### Exercise directions
Write out exactly the lines of the entries below, from the first through the line containing "is inserted in", and nothing beyond them.

■ ■ ■

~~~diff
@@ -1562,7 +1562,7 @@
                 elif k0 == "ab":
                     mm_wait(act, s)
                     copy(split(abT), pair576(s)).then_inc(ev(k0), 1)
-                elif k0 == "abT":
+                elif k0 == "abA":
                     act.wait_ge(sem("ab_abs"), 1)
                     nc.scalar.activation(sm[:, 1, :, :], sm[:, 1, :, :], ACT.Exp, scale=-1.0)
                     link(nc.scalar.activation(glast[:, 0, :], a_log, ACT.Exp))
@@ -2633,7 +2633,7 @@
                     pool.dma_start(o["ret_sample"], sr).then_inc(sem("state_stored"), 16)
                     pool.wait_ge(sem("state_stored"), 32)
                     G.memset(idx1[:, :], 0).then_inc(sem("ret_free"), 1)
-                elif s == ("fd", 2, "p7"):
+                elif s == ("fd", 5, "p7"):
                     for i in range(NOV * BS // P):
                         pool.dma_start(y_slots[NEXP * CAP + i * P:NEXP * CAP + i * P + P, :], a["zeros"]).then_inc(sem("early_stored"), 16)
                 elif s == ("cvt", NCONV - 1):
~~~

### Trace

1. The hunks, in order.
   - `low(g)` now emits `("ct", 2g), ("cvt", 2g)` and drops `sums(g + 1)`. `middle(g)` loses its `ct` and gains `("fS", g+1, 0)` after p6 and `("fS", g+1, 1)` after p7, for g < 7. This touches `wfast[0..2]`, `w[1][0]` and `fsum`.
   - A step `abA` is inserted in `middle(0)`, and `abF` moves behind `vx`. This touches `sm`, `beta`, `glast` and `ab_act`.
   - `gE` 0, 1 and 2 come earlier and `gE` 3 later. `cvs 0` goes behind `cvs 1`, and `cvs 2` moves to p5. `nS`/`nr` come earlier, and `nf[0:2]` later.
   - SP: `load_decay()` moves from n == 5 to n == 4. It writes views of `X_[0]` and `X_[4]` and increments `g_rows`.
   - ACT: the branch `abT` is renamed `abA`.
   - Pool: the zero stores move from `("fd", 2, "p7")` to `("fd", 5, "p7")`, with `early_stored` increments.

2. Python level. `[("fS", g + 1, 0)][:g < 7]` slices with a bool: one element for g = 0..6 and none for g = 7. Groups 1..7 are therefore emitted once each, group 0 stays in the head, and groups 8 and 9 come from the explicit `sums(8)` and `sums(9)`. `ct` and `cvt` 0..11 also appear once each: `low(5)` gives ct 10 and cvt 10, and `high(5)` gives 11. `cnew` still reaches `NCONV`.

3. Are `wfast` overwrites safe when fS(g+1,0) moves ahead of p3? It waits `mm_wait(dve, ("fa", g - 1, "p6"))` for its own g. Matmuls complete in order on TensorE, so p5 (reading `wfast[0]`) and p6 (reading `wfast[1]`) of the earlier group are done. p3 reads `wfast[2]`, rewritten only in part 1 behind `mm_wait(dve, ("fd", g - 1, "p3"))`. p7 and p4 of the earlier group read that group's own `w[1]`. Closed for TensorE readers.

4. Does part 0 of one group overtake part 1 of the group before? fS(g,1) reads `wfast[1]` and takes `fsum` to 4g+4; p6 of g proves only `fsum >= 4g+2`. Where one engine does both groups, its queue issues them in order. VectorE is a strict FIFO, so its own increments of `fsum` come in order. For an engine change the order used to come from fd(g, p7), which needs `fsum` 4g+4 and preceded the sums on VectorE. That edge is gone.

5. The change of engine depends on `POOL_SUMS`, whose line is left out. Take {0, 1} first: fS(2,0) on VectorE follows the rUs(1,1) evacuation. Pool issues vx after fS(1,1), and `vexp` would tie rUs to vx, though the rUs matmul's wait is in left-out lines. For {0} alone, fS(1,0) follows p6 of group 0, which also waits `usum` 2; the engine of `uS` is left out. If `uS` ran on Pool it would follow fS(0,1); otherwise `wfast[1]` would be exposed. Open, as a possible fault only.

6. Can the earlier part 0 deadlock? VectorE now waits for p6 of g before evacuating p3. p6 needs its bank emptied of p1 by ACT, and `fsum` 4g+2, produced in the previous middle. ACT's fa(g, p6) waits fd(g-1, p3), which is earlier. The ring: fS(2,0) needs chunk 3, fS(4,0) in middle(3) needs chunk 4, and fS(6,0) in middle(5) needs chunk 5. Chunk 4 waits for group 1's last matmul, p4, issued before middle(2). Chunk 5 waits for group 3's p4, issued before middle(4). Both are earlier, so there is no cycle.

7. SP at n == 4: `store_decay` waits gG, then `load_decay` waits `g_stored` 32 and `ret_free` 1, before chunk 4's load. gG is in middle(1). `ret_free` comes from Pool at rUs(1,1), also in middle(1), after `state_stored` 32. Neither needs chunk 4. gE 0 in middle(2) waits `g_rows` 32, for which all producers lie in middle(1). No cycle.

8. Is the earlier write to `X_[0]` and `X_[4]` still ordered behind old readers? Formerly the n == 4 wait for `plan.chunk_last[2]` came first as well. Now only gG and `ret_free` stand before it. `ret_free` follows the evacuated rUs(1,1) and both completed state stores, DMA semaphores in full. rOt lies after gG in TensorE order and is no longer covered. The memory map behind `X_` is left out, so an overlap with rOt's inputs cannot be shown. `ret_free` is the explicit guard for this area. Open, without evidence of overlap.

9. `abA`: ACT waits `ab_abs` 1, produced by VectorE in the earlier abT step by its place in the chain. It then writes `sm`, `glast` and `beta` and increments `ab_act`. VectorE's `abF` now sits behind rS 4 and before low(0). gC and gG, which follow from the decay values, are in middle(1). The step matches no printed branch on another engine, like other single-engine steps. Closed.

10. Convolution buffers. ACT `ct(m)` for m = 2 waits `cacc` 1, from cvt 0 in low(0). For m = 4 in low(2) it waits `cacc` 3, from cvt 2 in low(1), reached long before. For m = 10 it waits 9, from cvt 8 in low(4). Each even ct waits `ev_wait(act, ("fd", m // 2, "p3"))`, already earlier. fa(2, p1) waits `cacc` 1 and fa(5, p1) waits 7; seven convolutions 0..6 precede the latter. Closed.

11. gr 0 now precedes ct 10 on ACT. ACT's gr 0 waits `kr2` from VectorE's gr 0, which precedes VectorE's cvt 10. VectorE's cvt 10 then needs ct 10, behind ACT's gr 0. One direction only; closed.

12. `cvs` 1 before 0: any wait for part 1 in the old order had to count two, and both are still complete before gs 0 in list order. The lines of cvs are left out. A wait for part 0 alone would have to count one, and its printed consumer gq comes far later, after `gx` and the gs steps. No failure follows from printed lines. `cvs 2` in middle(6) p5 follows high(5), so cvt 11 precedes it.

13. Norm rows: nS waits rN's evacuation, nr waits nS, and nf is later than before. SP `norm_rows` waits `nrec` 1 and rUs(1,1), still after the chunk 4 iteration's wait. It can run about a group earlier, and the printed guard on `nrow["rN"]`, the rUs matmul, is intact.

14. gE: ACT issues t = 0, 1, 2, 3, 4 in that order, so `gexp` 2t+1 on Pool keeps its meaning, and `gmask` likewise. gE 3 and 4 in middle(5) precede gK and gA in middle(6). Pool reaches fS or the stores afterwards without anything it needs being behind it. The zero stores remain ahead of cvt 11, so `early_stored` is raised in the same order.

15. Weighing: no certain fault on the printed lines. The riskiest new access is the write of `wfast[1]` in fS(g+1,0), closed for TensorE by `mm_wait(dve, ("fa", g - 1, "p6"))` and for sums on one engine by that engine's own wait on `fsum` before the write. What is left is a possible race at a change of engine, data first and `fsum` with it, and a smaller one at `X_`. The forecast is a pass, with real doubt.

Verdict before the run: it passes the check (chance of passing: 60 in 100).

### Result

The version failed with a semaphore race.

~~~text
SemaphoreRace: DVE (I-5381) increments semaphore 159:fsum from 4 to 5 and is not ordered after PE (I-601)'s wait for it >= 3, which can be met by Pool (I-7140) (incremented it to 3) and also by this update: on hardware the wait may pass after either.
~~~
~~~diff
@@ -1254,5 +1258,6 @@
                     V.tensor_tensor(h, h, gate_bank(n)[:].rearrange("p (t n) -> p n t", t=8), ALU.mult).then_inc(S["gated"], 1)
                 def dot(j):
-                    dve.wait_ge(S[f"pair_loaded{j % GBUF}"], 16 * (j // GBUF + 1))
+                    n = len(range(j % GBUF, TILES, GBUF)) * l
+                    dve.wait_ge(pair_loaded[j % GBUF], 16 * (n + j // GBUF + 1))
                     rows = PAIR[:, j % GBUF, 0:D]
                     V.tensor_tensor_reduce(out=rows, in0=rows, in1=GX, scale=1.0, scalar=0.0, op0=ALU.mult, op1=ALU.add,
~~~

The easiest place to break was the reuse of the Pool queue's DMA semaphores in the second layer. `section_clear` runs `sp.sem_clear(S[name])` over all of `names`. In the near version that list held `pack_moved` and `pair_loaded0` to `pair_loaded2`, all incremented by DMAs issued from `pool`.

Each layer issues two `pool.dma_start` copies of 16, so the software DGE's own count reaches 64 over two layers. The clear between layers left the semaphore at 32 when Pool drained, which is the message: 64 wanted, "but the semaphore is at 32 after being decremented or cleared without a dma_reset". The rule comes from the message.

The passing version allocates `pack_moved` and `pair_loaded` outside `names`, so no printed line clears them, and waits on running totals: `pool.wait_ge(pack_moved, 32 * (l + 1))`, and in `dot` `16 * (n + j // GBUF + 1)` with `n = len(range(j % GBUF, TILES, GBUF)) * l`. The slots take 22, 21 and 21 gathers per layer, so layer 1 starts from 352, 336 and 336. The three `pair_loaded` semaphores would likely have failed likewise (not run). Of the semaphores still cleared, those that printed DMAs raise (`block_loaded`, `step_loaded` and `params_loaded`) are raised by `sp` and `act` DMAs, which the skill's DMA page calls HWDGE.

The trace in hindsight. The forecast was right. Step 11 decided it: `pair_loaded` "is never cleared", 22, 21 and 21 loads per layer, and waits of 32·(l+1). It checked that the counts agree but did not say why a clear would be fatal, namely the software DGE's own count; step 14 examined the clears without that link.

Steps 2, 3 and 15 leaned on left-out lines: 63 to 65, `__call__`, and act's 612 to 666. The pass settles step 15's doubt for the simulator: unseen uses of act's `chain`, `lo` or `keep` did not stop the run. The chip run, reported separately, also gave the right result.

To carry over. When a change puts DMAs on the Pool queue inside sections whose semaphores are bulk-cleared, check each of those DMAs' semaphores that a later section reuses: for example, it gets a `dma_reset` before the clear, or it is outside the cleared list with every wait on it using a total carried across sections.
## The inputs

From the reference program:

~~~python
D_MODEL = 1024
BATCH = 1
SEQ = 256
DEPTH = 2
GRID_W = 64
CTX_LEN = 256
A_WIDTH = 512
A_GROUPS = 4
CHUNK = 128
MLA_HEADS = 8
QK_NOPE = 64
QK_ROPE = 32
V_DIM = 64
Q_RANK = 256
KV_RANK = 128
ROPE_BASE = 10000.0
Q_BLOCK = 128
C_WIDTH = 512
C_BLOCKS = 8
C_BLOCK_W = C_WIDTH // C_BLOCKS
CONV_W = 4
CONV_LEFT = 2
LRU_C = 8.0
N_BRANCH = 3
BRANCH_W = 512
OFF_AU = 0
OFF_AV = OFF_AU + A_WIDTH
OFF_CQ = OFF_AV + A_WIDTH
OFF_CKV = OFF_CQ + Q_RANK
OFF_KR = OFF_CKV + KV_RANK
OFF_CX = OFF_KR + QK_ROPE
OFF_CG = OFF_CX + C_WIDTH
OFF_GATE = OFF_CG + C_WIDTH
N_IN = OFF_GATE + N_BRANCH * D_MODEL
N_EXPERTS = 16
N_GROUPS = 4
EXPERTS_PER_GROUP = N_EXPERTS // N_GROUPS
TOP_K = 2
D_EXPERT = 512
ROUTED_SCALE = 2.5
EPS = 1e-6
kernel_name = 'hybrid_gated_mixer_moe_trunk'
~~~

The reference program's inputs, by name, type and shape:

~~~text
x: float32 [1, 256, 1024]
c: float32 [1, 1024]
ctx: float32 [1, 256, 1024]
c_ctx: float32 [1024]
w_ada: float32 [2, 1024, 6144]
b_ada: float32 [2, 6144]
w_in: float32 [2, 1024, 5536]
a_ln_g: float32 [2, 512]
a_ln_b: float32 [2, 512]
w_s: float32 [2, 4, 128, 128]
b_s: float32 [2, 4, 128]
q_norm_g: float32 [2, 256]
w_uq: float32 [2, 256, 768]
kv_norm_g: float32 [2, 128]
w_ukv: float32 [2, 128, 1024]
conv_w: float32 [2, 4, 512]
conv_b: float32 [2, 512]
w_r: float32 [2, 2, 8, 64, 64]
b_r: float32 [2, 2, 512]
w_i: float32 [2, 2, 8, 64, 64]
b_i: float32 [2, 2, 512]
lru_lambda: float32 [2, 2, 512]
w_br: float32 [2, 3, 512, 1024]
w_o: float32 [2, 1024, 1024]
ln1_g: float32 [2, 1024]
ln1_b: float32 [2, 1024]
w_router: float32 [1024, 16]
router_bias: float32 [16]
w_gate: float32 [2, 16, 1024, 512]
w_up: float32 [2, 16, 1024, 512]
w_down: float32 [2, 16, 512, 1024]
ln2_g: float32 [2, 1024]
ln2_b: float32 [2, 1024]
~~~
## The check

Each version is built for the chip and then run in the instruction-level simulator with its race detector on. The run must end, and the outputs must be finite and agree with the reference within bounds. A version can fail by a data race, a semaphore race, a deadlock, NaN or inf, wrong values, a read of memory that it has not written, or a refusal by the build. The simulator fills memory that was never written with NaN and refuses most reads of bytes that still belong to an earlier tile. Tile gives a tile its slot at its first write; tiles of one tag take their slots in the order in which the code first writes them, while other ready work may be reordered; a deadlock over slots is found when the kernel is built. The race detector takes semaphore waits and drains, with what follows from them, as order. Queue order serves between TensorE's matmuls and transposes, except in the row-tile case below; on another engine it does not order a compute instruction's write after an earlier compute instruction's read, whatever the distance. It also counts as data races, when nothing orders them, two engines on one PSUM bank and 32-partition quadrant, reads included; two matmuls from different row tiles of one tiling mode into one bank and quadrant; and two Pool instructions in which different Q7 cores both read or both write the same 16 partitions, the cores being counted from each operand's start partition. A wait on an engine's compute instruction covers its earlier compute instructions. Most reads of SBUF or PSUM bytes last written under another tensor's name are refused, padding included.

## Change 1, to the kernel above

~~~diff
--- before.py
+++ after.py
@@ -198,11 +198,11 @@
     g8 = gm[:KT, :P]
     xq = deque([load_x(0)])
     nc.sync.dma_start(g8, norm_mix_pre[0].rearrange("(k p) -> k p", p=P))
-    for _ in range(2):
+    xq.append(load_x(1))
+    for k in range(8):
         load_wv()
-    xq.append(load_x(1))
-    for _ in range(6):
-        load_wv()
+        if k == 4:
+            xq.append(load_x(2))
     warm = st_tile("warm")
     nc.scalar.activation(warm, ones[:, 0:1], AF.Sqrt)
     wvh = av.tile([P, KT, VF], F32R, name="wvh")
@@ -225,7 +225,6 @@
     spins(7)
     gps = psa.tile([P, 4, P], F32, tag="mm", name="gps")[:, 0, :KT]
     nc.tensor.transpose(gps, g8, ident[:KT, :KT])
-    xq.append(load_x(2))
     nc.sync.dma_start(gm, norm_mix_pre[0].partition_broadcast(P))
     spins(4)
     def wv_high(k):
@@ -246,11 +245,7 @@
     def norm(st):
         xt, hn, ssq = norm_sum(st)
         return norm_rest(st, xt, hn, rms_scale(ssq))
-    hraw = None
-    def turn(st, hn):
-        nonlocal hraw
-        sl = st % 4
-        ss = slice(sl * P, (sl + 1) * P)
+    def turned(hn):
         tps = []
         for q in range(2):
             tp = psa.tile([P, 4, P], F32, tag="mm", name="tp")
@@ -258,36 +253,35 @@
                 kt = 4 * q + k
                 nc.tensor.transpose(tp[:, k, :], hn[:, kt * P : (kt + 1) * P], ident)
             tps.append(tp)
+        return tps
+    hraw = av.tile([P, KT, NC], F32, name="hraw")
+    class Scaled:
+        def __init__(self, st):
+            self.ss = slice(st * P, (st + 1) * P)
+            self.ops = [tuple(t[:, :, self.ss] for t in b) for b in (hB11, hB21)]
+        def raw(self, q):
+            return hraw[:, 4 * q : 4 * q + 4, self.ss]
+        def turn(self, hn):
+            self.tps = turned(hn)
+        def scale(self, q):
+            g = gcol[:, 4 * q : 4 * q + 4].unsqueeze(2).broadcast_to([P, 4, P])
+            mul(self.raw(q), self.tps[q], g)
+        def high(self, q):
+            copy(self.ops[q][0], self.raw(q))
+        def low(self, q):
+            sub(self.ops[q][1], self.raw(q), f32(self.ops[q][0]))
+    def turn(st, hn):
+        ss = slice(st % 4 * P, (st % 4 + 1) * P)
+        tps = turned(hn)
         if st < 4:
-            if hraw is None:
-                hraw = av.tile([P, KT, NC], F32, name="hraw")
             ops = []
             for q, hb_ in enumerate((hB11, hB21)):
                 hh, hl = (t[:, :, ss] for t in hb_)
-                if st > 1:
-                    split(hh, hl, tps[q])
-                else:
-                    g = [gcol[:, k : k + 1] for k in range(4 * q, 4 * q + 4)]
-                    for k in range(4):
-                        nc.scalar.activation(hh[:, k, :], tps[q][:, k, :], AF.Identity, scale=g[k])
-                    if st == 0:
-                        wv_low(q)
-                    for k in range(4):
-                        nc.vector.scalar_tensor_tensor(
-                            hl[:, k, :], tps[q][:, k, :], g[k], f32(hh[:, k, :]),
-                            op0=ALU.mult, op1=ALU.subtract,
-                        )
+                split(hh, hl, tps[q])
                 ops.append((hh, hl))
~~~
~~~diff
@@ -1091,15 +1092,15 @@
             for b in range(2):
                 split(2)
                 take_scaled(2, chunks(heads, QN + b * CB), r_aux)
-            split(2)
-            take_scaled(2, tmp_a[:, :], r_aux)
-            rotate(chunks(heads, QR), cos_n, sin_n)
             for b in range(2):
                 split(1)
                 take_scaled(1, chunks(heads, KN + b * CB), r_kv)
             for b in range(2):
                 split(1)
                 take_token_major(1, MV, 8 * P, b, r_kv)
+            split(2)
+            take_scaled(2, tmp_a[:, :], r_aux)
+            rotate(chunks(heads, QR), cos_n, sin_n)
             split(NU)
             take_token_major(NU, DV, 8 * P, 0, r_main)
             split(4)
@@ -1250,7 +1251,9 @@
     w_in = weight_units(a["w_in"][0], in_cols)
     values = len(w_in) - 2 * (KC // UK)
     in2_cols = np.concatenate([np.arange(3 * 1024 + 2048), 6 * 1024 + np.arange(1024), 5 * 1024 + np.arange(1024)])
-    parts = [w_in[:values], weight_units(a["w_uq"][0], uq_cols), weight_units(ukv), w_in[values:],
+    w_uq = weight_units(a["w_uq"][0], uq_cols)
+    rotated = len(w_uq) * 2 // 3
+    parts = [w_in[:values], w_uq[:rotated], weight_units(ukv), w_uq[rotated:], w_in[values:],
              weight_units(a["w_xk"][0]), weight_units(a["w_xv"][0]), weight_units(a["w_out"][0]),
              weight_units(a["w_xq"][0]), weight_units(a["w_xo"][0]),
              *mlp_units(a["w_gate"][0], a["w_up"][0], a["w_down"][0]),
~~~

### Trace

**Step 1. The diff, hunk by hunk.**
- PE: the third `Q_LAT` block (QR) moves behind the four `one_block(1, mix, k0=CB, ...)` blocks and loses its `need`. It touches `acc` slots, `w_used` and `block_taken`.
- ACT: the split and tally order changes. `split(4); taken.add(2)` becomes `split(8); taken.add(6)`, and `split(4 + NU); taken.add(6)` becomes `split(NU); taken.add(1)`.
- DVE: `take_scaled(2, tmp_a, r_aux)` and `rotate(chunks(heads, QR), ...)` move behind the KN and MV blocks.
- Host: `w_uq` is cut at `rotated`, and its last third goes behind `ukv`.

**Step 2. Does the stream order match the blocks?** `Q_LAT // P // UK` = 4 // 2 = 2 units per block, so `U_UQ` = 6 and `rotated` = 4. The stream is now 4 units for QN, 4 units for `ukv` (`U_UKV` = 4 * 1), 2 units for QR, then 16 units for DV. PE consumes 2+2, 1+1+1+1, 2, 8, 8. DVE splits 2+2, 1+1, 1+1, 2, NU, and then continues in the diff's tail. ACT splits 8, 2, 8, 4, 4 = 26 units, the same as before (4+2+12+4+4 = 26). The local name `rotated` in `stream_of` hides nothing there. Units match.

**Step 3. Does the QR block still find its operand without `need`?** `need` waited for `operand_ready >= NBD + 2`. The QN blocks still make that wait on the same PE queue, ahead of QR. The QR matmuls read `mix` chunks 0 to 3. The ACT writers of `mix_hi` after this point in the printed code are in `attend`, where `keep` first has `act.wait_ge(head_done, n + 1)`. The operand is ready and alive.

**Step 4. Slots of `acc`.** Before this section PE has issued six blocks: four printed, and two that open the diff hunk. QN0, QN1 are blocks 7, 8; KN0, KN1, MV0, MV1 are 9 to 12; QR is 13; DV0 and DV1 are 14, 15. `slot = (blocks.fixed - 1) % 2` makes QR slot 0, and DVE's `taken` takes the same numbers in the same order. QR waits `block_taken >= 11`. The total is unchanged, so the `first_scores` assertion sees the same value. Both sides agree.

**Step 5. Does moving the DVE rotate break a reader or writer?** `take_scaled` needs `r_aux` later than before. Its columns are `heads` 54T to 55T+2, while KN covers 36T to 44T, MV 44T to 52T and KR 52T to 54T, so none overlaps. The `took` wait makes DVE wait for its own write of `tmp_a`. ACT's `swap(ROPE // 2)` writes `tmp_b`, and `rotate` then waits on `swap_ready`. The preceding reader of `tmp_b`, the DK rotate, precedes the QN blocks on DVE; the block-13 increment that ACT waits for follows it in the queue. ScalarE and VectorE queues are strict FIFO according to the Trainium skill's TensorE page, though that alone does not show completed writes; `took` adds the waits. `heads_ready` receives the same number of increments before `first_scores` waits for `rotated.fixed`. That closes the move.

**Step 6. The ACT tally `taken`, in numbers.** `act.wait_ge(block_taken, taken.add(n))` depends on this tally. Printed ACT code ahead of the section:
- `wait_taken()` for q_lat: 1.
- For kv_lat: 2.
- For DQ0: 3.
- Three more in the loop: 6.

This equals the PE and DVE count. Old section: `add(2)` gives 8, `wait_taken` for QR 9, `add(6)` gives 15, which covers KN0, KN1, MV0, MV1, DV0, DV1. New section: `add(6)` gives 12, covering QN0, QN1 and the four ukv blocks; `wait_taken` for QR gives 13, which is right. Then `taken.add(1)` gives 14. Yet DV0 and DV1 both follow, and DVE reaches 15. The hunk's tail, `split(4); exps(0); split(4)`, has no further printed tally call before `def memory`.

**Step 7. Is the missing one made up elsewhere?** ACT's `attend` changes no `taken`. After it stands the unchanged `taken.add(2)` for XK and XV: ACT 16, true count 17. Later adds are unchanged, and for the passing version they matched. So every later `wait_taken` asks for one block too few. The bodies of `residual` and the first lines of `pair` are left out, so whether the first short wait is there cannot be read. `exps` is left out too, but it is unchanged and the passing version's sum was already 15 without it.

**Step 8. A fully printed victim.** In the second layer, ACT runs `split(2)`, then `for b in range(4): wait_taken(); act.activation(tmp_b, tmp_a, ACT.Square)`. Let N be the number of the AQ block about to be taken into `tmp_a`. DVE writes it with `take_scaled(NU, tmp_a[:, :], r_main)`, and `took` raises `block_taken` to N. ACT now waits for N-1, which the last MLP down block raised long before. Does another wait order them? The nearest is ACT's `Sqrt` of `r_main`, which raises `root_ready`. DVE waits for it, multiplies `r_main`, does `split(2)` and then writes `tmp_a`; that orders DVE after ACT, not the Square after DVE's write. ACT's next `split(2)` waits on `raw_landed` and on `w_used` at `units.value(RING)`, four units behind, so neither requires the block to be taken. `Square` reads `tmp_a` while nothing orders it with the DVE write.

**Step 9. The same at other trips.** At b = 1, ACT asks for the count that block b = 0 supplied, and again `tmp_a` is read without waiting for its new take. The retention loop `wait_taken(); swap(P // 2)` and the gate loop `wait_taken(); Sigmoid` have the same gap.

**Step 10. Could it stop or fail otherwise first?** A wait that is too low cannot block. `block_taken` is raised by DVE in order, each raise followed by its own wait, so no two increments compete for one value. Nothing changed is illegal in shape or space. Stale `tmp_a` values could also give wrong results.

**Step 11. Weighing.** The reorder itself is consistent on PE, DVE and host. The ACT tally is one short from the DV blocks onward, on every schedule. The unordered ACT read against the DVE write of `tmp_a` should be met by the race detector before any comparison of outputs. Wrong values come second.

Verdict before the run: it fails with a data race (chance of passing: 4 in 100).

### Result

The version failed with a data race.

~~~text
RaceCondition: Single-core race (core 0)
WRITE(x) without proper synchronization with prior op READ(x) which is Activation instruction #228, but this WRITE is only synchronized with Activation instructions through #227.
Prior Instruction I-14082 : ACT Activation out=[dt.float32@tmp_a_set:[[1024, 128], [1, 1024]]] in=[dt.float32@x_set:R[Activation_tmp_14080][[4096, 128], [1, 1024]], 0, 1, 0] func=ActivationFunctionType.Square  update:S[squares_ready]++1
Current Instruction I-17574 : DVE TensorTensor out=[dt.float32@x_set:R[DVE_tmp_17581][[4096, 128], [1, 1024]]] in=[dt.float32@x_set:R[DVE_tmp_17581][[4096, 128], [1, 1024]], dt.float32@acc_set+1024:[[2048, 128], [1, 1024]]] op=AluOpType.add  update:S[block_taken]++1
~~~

■ ■ ■

### Exercise output
~~~diff
@@ -1562,7 +1562,7 @@
                 elif k0 == "ab":
                     mm_wait(act, s)
                     copy(split(abT), pair576(s)).then_inc(ev(k0), 1)
-                elif k0 == "abT":
+                elif k0 == "abA":
                     act.wait_ge(sem("ab_abs"), 1)
                     nc.scalar.activation(sm[:, 1, :, :], sm[:, 1, :, :], ACT.Exp, scale=-1.0)
                     link(nc.scalar.activation(glast[:, 0, :], a_log, ACT.Exp))
@@ -2633,7 +2633,7 @@
                     pool.dma_start(o["ret_sample"], sr).then_inc(sem("state_stored"), 16)
                     pool.wait_ge(sem("state_stored"), 32)
                     G.memset(idx1[:, :], 0).then_inc(sem("ret_free"), 1)
-                elif s == ("fd", 2, "p7"):
+                elif s == ("fd", 5, "p7"):
                     for i in range(NOV * BS // P):
                         pool.dma_start(y_slots[NEXP * CAP + i * P:NEXP * CAP + i * P + P, :], a["zeros"]).then_inc(sem("early_stored"), 16)
                 elif s == ("cvt", NCONV - 1):
~~~

### Trace

1. The hunks, in order.
   - `low(g)` now emits `("ct", 2g), ("cvt", 2g)` and drops `sums(g + 1)`. `middle(g)` loses its `ct` and gains `("fS", g+1, 0)` after p6 and `("fS", g+1, 1)` after p7, for g < 7. This touches `wfast[0..2]`, `w[1][0]` and `fsum`.
   - A step `abA` is inserted in `middle(0)`, and `abF` moves behind `vx`. This touches `sm`, `beta`, `glast` and `ab_act`.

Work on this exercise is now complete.